• _Task brief_: Please give, exactly as they appear below, the line with "e in range(P)]" and every line after it through the final one, and nothing else.

Start of Records provided

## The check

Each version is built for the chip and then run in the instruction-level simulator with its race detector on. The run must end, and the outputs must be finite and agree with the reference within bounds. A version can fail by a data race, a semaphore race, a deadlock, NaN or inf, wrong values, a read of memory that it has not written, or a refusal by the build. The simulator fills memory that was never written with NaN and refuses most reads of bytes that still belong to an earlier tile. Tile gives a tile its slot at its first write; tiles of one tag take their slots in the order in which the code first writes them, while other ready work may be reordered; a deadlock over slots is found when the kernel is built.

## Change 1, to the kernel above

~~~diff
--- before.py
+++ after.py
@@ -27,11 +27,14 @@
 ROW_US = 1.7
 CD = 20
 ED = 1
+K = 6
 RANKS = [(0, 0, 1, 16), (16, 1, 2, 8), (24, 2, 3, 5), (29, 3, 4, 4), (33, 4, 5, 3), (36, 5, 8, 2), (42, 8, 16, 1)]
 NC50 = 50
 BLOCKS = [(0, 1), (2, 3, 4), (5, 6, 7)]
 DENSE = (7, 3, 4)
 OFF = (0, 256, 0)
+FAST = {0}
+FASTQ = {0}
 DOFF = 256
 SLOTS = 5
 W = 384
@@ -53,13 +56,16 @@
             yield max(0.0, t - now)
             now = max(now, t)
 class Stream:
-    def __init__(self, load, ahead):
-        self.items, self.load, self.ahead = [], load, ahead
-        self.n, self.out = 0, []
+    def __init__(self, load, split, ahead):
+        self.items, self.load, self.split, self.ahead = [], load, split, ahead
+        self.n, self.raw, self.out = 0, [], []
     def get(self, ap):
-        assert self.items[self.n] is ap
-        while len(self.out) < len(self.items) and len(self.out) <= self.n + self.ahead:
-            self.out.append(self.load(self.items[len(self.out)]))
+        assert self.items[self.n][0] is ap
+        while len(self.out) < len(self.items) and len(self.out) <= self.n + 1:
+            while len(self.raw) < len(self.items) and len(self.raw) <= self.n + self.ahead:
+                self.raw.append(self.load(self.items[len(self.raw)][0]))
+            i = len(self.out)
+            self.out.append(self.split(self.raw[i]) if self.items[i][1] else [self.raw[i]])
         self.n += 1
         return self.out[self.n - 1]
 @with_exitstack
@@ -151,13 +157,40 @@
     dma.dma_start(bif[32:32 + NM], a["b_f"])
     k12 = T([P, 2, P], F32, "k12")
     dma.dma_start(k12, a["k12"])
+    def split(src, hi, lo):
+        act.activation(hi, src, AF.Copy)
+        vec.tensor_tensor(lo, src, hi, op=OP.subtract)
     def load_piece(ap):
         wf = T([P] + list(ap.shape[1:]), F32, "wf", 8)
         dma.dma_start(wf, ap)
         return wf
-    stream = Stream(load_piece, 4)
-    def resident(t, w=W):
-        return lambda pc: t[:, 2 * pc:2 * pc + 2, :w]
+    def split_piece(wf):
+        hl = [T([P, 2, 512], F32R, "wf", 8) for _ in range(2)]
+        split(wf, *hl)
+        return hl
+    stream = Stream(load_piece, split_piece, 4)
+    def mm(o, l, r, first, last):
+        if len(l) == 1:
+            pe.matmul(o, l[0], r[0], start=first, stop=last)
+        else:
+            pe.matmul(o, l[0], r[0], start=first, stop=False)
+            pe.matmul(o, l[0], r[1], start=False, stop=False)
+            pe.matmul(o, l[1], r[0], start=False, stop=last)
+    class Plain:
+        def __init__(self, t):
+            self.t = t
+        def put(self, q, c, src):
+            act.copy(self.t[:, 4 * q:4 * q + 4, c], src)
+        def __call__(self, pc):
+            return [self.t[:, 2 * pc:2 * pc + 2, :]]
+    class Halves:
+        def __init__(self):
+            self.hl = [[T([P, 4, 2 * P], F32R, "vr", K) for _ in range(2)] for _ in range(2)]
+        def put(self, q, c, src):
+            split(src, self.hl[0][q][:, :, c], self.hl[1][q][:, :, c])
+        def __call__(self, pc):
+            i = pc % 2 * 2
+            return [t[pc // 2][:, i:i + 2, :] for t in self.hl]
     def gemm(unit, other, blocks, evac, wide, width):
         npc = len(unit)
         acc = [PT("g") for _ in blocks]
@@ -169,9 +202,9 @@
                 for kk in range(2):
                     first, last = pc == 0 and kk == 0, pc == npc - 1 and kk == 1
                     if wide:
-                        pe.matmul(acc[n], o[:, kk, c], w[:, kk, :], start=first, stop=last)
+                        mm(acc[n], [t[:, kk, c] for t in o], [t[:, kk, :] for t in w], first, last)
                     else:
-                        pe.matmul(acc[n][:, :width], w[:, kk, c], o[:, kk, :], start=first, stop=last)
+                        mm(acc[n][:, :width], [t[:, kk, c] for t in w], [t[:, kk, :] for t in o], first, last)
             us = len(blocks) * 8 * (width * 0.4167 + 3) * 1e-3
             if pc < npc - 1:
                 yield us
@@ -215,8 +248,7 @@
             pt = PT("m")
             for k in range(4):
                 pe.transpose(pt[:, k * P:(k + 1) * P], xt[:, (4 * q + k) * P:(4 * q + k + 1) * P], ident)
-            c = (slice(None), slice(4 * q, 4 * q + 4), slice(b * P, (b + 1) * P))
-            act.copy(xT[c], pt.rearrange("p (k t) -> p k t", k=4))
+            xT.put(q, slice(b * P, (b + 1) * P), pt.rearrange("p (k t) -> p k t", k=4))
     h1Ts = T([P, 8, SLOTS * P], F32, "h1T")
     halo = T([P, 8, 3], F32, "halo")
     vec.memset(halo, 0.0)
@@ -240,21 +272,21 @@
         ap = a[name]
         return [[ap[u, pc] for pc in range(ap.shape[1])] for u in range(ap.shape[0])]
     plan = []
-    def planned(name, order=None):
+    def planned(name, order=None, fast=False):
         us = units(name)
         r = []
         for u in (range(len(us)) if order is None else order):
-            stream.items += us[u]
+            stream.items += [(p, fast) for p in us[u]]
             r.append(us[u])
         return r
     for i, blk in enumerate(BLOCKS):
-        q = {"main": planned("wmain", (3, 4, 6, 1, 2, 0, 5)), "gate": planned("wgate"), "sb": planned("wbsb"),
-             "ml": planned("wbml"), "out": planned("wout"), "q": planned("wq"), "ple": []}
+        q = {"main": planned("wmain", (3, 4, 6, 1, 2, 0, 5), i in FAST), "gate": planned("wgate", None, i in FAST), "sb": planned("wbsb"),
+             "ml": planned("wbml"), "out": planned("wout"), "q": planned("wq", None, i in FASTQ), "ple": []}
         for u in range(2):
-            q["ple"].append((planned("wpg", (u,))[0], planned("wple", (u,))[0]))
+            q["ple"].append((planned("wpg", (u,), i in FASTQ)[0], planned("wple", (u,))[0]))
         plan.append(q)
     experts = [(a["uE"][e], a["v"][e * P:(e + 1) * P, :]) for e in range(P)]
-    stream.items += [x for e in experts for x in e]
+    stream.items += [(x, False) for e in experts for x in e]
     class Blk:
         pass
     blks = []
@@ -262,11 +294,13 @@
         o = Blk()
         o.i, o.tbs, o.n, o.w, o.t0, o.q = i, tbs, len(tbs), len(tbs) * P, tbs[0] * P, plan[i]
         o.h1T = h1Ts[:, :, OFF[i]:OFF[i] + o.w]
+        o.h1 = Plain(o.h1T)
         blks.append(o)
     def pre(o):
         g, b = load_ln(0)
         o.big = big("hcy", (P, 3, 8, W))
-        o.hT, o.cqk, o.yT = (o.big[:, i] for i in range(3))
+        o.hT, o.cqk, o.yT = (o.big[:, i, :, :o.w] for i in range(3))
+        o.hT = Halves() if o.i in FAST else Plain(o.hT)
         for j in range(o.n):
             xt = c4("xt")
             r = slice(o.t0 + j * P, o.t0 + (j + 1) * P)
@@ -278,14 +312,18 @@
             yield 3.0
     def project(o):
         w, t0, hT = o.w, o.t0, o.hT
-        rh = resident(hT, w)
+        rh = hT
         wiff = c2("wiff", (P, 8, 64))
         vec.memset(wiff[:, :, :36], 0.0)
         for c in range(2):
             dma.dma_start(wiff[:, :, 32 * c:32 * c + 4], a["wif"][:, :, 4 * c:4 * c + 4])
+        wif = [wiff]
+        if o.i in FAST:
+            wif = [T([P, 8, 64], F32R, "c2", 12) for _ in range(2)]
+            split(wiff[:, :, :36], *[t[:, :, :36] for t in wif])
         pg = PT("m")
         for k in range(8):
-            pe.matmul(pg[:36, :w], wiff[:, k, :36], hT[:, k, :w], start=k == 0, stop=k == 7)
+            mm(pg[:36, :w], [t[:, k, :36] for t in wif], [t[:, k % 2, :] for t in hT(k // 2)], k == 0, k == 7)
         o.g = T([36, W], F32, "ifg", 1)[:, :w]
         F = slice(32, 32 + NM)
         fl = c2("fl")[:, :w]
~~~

End of Records provided

• _Result of this task_:
     experts = [(a["uE"][e], a["v"][e * P:(e + 1) * P, :]) for e in range(P)]
-    stream.items += [x for e in experts for x in e]
+    stream.items += [(x, False) for e in experts for x in e]
     class Blk:
         pass
     blks = []
@@ -262,11 +294,13 @@
         o = Blk()
         o.i, o.tbs, o.n, o.w, o.t0, o.q = i, tbs, len(tbs), len(tbs) * P, tbs[0] * P, plan[i]
         o.h1T = h1Ts[:, :, OFF[i]:OFF[i] + o.w]
+        o.h1 = Plain(o.h1T)
         blks.append(o)
     def pre(o):
         g, b = load_ln(0)
         o.big = big("hcy", (P, 3, 8, W))
-        o.hT, o.cqk, o.yT = (o.big[:, i] for i in range(3))
+        o.hT, o.cqk, o.yT = (o.big[:, i, :, :o.w] for i in range(3))
+        o.hT = Halves() if o.i in FAST else Plain(o.hT)
         for j in range(o.n):
             xt = c4("xt")
             r = slice(o.t0 + j * P, o.t0 + (j + 1) * P)
@@ -278,14 +312,18 @@
             yield 3.0
     def project(o):
         w, t0, hT = o.w, o.t0, o.hT
-        rh = resident(hT, w)
+        rh = hT
         wiff = c2("wiff", (P, 8, 64))
         vec.memset(wiff[:, :, :36], 0.0)
         for c in range(2):
             dma.dma_start(wiff[:, :, 32 * c:32 * c + 4], a["wif"][:, :, 4 * c:4 * c + 4])
+        wif = [wiff]
+        if o.i in FAST:
+            wif = [T([P, 8, 64], F32R, "c2", 12) for _ in range(2)]
+            split(wiff[:, :, :36], *[t[:, :, :36] for t in wif])
         pg = PT("m")
         for k in range(8):
-            pe.matmul(pg[:36, :w], wiff[:, k, :36], hT[:, k, :w], start=k == 0, stop=k == 7)
+            mm(pg[:36, :w], [t[:, k, :36] for t in wif], [t[:, k % 2, :] for t in hT(k // 2)], k == 0, k == 7)
         o.g = T([36, W], F32, "ifg", 1)[:, :w]
         F = slice(32, 32 + NM)
         fl = c2("fl")[:, :w]
~~~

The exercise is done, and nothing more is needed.